Task objective: Locate each line below that includes "after" and reproduce it.

Dataset records:
════════════════

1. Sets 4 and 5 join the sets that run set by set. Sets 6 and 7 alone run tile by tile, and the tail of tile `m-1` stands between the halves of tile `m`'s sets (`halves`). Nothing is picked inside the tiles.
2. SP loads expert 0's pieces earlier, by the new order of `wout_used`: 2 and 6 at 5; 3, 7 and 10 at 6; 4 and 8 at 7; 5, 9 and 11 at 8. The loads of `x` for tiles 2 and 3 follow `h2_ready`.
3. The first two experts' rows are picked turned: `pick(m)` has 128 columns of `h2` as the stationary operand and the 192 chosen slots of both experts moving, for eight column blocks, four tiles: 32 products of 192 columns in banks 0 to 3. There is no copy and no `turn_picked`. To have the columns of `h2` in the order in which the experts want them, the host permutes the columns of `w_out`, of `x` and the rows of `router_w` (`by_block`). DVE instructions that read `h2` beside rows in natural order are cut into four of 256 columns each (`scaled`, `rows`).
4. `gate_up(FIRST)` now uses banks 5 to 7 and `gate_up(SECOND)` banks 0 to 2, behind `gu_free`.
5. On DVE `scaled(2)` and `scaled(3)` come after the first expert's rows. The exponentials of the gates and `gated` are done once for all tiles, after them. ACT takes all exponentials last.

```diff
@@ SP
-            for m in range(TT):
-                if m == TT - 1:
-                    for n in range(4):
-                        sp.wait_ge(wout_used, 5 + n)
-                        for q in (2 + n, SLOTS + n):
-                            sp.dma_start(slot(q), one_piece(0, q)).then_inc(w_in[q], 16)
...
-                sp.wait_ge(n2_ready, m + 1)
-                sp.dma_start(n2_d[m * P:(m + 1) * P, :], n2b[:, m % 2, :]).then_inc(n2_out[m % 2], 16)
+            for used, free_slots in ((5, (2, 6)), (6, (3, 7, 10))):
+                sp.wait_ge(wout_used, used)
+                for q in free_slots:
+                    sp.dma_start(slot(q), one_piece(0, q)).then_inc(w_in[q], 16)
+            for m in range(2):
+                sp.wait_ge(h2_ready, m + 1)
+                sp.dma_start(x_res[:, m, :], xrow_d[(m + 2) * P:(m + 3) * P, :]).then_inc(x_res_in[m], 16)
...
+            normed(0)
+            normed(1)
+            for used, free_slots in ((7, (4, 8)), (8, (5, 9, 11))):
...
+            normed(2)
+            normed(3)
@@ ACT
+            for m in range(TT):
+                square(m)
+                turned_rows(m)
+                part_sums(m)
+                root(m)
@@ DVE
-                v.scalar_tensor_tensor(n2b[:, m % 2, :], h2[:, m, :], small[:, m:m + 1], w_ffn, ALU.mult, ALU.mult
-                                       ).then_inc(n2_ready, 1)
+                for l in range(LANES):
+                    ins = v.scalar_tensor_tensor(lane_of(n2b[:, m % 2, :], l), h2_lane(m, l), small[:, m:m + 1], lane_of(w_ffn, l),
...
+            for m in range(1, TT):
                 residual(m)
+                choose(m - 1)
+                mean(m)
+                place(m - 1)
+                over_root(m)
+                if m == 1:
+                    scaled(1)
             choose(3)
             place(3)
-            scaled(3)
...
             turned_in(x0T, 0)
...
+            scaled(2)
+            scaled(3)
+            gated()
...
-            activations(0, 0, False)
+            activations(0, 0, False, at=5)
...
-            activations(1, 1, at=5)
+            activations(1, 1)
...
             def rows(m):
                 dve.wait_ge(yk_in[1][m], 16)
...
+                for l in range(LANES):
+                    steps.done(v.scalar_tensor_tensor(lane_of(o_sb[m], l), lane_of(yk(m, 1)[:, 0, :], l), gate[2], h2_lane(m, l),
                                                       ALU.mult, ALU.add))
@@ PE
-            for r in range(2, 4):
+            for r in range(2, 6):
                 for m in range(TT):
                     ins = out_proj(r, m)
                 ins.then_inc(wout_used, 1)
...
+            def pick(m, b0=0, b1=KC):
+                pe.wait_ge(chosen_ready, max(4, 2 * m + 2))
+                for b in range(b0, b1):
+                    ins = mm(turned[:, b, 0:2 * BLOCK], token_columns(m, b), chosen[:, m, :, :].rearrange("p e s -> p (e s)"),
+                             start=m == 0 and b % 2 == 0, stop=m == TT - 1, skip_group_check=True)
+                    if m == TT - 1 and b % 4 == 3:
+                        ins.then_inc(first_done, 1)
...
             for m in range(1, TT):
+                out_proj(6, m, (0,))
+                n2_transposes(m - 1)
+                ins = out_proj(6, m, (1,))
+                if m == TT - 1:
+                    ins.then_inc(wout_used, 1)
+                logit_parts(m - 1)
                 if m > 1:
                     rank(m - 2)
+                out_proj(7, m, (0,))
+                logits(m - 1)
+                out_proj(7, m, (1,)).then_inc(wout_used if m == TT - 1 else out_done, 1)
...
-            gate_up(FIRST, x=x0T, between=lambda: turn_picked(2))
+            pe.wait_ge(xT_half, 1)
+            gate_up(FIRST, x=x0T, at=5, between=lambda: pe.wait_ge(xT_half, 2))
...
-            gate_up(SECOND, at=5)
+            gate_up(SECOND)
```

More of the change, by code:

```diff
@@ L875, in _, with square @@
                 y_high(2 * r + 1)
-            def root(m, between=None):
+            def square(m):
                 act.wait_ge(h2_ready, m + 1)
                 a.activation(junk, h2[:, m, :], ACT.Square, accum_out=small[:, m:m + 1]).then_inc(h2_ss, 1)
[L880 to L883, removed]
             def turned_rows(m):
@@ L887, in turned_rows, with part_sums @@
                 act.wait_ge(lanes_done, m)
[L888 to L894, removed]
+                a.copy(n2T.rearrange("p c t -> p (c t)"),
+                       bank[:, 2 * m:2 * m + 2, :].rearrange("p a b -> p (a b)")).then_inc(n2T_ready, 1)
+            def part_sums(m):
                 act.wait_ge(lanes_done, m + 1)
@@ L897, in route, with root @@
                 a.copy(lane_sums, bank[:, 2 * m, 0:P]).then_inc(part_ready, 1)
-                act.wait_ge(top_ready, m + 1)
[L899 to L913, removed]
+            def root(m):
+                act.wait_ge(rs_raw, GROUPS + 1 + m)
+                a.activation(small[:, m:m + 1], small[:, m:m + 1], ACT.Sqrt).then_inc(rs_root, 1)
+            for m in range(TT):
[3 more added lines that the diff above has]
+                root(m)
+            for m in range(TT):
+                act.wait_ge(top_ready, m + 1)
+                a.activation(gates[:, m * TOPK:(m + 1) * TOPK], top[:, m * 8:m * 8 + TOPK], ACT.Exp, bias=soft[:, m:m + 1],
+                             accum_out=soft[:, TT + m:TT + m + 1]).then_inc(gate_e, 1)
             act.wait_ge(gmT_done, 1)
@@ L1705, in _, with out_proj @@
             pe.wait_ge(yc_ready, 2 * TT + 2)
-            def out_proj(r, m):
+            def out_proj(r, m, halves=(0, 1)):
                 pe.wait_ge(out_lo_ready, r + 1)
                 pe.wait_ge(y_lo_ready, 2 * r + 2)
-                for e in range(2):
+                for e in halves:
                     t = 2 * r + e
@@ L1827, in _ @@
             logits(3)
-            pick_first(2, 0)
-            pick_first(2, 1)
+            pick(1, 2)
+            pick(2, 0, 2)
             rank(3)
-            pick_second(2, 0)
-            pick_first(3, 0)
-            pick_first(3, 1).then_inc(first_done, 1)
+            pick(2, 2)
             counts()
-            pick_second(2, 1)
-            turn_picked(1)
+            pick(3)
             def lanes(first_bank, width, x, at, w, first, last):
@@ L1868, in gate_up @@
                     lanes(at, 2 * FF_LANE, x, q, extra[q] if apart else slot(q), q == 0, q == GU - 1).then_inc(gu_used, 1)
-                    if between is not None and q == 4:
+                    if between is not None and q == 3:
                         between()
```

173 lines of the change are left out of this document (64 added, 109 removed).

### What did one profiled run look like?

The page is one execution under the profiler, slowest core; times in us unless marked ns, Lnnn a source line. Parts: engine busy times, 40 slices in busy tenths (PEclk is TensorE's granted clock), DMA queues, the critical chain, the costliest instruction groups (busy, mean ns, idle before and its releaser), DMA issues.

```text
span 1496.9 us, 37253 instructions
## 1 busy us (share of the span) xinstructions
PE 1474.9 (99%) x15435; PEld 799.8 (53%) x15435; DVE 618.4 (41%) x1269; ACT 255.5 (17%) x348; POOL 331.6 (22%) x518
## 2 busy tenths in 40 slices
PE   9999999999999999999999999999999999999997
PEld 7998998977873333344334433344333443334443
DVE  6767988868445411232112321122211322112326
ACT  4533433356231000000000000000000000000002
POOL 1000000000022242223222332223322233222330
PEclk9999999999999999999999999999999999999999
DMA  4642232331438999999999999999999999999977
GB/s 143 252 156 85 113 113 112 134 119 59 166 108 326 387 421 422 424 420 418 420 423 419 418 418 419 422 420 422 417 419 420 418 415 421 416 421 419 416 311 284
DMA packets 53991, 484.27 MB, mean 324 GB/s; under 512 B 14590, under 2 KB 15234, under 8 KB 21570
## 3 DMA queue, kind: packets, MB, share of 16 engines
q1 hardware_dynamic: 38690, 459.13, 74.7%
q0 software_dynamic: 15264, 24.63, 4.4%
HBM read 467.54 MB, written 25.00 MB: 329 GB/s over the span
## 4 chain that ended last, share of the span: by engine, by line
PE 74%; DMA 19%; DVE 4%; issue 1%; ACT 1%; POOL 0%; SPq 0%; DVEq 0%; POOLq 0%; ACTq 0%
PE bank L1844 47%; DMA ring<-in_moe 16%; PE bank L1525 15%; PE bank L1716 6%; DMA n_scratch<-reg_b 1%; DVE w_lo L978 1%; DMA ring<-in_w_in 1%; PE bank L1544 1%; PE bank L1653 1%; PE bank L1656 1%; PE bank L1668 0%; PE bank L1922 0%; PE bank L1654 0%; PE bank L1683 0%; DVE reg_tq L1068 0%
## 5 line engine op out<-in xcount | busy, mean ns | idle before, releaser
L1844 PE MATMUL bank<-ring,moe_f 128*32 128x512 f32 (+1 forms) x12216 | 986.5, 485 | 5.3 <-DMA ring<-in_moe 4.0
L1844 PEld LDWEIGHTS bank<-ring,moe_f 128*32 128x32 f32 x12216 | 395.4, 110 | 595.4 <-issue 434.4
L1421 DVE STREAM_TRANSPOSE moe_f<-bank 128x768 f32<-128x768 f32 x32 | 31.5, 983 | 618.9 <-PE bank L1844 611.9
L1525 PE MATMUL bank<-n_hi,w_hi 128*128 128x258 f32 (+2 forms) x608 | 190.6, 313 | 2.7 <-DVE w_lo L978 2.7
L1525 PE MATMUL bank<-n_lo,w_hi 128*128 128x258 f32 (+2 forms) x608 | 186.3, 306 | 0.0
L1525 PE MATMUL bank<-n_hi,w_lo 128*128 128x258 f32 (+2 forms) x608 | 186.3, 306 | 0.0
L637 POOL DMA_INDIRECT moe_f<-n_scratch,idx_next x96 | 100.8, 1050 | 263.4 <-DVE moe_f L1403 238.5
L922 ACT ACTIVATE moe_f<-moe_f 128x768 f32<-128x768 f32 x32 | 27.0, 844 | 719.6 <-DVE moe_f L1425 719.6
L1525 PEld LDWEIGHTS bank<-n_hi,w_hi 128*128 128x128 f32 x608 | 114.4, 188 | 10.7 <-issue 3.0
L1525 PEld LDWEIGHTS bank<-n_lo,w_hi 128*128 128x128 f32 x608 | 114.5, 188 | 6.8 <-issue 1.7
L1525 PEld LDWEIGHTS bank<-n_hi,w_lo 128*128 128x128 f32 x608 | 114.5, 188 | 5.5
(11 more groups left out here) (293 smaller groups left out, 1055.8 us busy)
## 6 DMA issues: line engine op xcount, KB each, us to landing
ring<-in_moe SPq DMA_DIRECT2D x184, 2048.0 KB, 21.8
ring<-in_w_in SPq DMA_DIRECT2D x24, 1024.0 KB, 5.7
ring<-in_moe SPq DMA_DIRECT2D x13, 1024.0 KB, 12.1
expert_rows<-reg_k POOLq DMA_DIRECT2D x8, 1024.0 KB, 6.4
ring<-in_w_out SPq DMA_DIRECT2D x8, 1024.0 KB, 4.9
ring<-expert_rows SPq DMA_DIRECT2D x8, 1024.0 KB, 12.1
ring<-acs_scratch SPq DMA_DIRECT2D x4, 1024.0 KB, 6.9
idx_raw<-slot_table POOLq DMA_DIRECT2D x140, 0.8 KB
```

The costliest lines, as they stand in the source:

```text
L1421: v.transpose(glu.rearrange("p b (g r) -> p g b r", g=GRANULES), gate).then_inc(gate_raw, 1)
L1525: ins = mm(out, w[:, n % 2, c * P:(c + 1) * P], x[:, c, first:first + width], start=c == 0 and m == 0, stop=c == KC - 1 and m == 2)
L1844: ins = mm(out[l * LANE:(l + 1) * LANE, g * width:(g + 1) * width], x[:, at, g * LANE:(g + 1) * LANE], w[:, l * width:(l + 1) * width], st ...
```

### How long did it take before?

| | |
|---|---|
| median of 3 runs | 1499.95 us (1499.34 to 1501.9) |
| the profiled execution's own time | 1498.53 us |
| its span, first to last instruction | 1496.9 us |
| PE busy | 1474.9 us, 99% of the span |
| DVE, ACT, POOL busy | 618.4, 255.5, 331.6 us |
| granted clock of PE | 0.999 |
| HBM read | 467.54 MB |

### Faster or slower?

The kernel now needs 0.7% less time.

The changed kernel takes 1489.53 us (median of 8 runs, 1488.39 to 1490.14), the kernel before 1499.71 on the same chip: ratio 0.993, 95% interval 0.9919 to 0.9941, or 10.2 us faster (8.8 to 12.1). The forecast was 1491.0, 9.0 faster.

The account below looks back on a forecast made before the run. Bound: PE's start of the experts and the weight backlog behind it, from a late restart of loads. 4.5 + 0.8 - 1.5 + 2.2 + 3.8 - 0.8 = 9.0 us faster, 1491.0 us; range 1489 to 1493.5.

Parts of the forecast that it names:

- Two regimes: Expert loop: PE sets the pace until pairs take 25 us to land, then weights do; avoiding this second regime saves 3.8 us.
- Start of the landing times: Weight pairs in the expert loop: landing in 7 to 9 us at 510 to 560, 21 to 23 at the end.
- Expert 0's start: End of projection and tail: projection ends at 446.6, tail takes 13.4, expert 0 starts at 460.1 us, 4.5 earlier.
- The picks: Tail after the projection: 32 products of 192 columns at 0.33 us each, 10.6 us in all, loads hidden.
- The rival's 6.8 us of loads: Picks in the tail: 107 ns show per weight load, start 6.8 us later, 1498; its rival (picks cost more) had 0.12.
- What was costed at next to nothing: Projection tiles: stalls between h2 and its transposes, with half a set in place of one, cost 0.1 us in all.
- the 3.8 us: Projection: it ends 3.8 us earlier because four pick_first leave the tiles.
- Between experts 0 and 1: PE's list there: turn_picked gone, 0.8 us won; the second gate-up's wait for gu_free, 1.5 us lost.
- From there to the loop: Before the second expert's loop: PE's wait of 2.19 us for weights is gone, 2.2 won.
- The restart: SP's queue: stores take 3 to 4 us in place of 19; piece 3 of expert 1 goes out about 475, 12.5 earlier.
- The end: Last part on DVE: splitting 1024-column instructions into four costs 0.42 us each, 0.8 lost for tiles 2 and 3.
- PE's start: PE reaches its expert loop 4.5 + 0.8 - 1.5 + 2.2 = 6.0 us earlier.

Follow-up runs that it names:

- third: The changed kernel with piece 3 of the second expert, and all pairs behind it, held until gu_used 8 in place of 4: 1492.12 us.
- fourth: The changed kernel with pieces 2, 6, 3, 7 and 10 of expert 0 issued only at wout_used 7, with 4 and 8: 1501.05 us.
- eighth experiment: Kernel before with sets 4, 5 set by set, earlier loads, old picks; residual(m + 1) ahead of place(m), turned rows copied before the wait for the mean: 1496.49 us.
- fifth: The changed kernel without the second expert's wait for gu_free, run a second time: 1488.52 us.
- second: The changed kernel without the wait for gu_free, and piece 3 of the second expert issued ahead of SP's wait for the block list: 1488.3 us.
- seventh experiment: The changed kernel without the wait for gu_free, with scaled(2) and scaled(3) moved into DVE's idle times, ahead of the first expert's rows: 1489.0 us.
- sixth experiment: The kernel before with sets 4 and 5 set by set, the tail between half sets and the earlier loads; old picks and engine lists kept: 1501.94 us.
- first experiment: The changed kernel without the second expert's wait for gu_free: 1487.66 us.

════════════════

Reply:
5. On DVE `scaled(2)` and `scaled(3)` come after the first expert's rows. The exponentials of the gates and `gated` are done once for all tiles, after them. ACT takes all exponentials last.
- The picks: Tail after the projection: 32 products of 192 columns at 0.33 us each, 10.6 us in all, loads hidden.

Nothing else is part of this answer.